# Work order:
Output every entry exactly as written.

# Working data:
*****

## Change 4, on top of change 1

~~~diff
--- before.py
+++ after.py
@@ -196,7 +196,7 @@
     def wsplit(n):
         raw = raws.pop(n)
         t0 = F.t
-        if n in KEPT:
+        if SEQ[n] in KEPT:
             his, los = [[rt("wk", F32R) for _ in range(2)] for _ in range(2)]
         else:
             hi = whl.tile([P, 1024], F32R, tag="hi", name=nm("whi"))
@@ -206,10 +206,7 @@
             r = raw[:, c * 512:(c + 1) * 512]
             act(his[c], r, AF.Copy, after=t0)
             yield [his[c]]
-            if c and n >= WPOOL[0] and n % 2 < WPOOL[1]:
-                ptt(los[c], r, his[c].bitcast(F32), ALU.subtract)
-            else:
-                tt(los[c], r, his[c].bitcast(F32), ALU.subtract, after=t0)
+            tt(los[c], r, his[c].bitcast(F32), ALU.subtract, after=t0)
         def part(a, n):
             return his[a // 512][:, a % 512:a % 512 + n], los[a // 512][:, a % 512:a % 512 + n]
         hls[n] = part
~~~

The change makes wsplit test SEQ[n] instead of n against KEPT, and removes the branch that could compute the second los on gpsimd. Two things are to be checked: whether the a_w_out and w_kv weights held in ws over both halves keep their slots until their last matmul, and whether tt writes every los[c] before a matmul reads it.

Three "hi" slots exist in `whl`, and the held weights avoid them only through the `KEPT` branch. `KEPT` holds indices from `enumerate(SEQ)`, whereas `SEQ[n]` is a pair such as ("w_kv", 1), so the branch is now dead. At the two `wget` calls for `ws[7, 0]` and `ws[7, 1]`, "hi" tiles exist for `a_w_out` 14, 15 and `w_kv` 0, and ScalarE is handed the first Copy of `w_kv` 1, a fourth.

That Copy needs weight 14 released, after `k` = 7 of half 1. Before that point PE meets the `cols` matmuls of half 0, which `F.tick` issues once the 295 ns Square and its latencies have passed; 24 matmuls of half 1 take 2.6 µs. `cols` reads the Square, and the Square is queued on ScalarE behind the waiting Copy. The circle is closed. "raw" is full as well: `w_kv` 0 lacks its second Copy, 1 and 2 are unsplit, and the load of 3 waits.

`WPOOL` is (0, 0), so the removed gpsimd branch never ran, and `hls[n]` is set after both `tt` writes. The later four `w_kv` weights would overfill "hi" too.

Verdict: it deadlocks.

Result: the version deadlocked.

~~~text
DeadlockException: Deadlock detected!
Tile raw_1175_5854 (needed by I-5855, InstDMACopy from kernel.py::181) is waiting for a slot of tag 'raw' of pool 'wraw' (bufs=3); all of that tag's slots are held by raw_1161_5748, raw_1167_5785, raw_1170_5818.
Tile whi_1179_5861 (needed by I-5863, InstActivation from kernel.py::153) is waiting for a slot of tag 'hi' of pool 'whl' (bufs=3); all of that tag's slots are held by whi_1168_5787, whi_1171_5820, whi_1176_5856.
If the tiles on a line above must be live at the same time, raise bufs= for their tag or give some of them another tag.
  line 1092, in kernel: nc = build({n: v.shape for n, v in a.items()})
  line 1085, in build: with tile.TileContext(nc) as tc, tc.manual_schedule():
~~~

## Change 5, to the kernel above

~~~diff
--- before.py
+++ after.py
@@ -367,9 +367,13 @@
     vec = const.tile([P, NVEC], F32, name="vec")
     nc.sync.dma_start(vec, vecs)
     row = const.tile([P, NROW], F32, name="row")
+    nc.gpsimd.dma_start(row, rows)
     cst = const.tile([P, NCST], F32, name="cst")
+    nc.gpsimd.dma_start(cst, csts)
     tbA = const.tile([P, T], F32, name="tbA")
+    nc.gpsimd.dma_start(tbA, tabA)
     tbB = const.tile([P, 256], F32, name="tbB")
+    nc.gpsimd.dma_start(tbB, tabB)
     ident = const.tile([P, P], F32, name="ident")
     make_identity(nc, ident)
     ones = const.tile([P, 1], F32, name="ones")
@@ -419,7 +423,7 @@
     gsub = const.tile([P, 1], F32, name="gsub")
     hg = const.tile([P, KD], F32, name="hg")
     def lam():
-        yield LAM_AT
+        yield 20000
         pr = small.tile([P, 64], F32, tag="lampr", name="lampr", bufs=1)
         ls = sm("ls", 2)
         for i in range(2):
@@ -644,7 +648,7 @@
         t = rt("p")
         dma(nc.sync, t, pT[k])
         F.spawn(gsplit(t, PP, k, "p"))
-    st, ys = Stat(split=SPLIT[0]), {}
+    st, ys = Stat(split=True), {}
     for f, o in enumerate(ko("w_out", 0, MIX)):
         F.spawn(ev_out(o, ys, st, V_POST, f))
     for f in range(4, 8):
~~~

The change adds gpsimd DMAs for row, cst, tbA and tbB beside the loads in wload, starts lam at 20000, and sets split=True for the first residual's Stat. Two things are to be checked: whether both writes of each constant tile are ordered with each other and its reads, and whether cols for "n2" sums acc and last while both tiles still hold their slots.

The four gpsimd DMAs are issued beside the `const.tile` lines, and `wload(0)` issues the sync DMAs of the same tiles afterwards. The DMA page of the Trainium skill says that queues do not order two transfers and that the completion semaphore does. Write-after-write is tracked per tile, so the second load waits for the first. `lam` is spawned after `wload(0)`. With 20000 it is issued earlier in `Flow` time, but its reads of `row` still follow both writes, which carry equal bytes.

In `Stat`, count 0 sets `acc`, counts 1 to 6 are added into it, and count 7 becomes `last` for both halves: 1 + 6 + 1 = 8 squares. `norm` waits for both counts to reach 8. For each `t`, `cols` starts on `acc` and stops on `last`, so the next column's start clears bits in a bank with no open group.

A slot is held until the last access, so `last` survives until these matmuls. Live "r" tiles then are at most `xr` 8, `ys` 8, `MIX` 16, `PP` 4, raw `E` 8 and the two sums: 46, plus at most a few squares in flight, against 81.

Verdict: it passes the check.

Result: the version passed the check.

*****

# Answer box:
## Change 4, on top of change 1

~~~diff
--- before.py
+++ after.py
@@ -196,7 +196,7 @@
     def wsplit(n):
         raw = raws.pop(n)
         t0 = F.t
-        if n in KEPT:
+        if SEQ[n] in KEPT:
             his, los = [[rt("wk", F32R) for _ in range(2)] for _ in range(2)]
         else:
             hi = whl.tile([P, 1024], F32R, tag="hi", name=nm("whi"))
@@ -206,10 +206,7 @@
             r = raw[:, c * 512:(c + 1) * 512]
             act(his[c], r, AF.Copy, after=t0)
             yield [his[c]]
-            if c and n >= WPOOL[0] and n % 2 < WPOOL[1]:
-                ptt(los[c], r, his[c].bitcast(F32), ALU.subtract)
-            else:
-                tt(los[c], r, his[c].bitcast(F32), ALU.subtract, after=t0)
+            tt(los[c], r, his[c].bitcast(F32), ALU.subtract, after=t0)
         def part(a, n):
             return his[a // 512][:, a % 512:a % 512 + n], los[a // 512][:, a % 512:a % 512 + n]
         hls[n] = part
~~~

The change makes wsplit test SEQ[n] instead of n against KEPT, and removes the branch that could compute the second los on gpsimd. Two things are to be checked: whether the a_w_out and w_kv weights held in ws over both halves keep their slots until their last matmul, and whether tt writes every los[c] before a matmul reads it.

Three "hi" slots exist in `whl`, and the held weights avoid them only through the `KEPT` branch. `KEPT` holds indices from `enumerate(SEQ)`, whereas `SEQ[n]` is a pair such as ("w_kv", 1), so the branch is now dead. At the two `wget` calls for `ws[7, 0]` and `ws[7, 1]`, "hi" tiles exist for `a_w_out` 14, 15 and `w_kv` 0, and ScalarE is handed the first Copy of `w_kv` 1, a fourth.

That Copy needs weight 14 released, after `k` = 7 of half 1. Before that point PE meets the `cols` matmuls of half 0, which `F.tick` issues once the 295 ns Square and its latencies have passed; 24 matmuls of half 1 take 2.6 µs. `cols` reads the Square, and the Square is queued on ScalarE behind the waiting Copy. The circle is closed. "raw" is full as well: `w_kv` 0 lacks its second Copy, 1 and 2 are unsplit, and the load of 3 waits.

`WPOOL` is (0, 0), so the removed gpsimd branch never ran, and `hls[n]` is set after both `tt` writes. The later four `w_kv` weights would overfill "hi" too.

Verdict: it deadlocks.

Result: the version deadlocked.

~~~text
DeadlockException: Deadlock detected!
Tile raw_1175_5854 (needed by I-5855, InstDMACopy from kernel.py::181) is waiting for a slot of tag 'raw' of pool 'wraw' (bufs=3); all of that tag's slots are held by raw_1161_5748, raw_1167_5785, raw_1170_5818.
Tile whi_1179_5861 (needed by I-5863, InstActivation from kernel.py::153) is waiting for a slot of tag 'hi' of pool 'whl' (bufs=3); all of that tag's slots are held by whi_1168_5787, whi_1171_5820, whi_1176_5856.
If the tiles on a line above must be live at the same time, raise bufs= for their tag or give some of them another tag.
  line 1092, in kernel: nc = build({n: v.shape for n, v in a.items()})
  line 1085, in build: with tile.TileContext(nc) as tc, tc.manual_schedule():
~~~

## Change 5, to the kernel above

~~~diff
--- before.py
+++ after.py
@@ -367,9 +367,13 @@
     vec = const.tile([P, NVEC], F32, name="vec")
     nc.sync.dma_start(vec, vecs)
     row = const.tile([P, NROW], F32, name="row")
+    nc.gpsimd.dma_start(row, rows)
     cst = const.tile([P, NCST], F32, name="cst")
+    nc.gpsimd.dma_start(cst, csts)
     tbA = const.tile([P, T], F32, name="tbA")
+    nc.gpsimd.dma_start(tbA, tabA)
     tbB = const.tile([P, 256], F32, name="tbB")
+    nc.gpsimd.dma_start(tbB, tabB)
     ident = const.tile([P, P], F32, name="ident")
     make_identity(nc, ident)
     ones = const.tile([P, 1], F32, name="ones")
@@ -419,7 +423,7 @@
     gsub = const.tile([P, 1], F32, name="gsub")
     hg = const.tile([P, KD], F32, name="hg")
     def lam():
-        yield LAM_AT
+        yield 20000
         pr = small.tile([P, 64], F32, tag="lampr", name="lampr", bufs=1)
         ls = sm("ls", 2)
         for i in range(2):
@@ -644,7 +648,7 @@
         t = rt("p")
         dma(nc.sync, t, pT[k])
         F.spawn(gsplit(t, PP, k, "p"))
-    st, ys = Stat(split=SPLIT[0]), {}
+    st, ys = Stat(split=True), {}
     for f, o in enumerate(ko("w_out", 0, MIX)):
         F.spawn(ev_out(o, ys, st, V_POST, f))
     for f in range(4, 8):
~~~

The change adds gpsimd DMAs for row, cst, tbA and tbB beside the loads in wload, starts lam at 20000, and sets split=True for the first residual's Stat. Two things are to be checked: whether both writes of each constant tile are ordered with each other and its reads, and whether cols for "n2" sums acc and last while both tiles still hold their slots.

The four gpsimd DMAs are issued beside the `const.tile` lines, and `wload(0)` issues the sync DMAs of the same tiles afterwards. The DMA page of the Trainium skill says that queues do not order two transfers and that the completion semaphore does. Write-after-write is tracked per tile, so the second load waits for the first. `lam` is spawned after `wload(0)`. With 20000 it is issued earlier in `Flow` time, but its reads of `row` still follow both writes, which carry equal bytes.

In `Stat`, count 0 sets `acc`, counts 1 to 6 are added into it, and count 7 becomes `last` for both halves: 1 + 6 + 1 = 8 squares. `norm` waits for both counts to reach 8. For each `t`, `cols` starts on `acc` and stops on `last`, so the next column's start clears bits in a bank with no open group.

A slot is held until the last access, so `last` survives until these matmuls. Live "r" tiles then are at most `xr` 8, `ys` 8, `MIX` 16, `PP` 4, raw `E` 8 and the two sums: 46, plus at most a few squares in flight, against 81.

Verdict: it passes the check.

Result: the version passed the check.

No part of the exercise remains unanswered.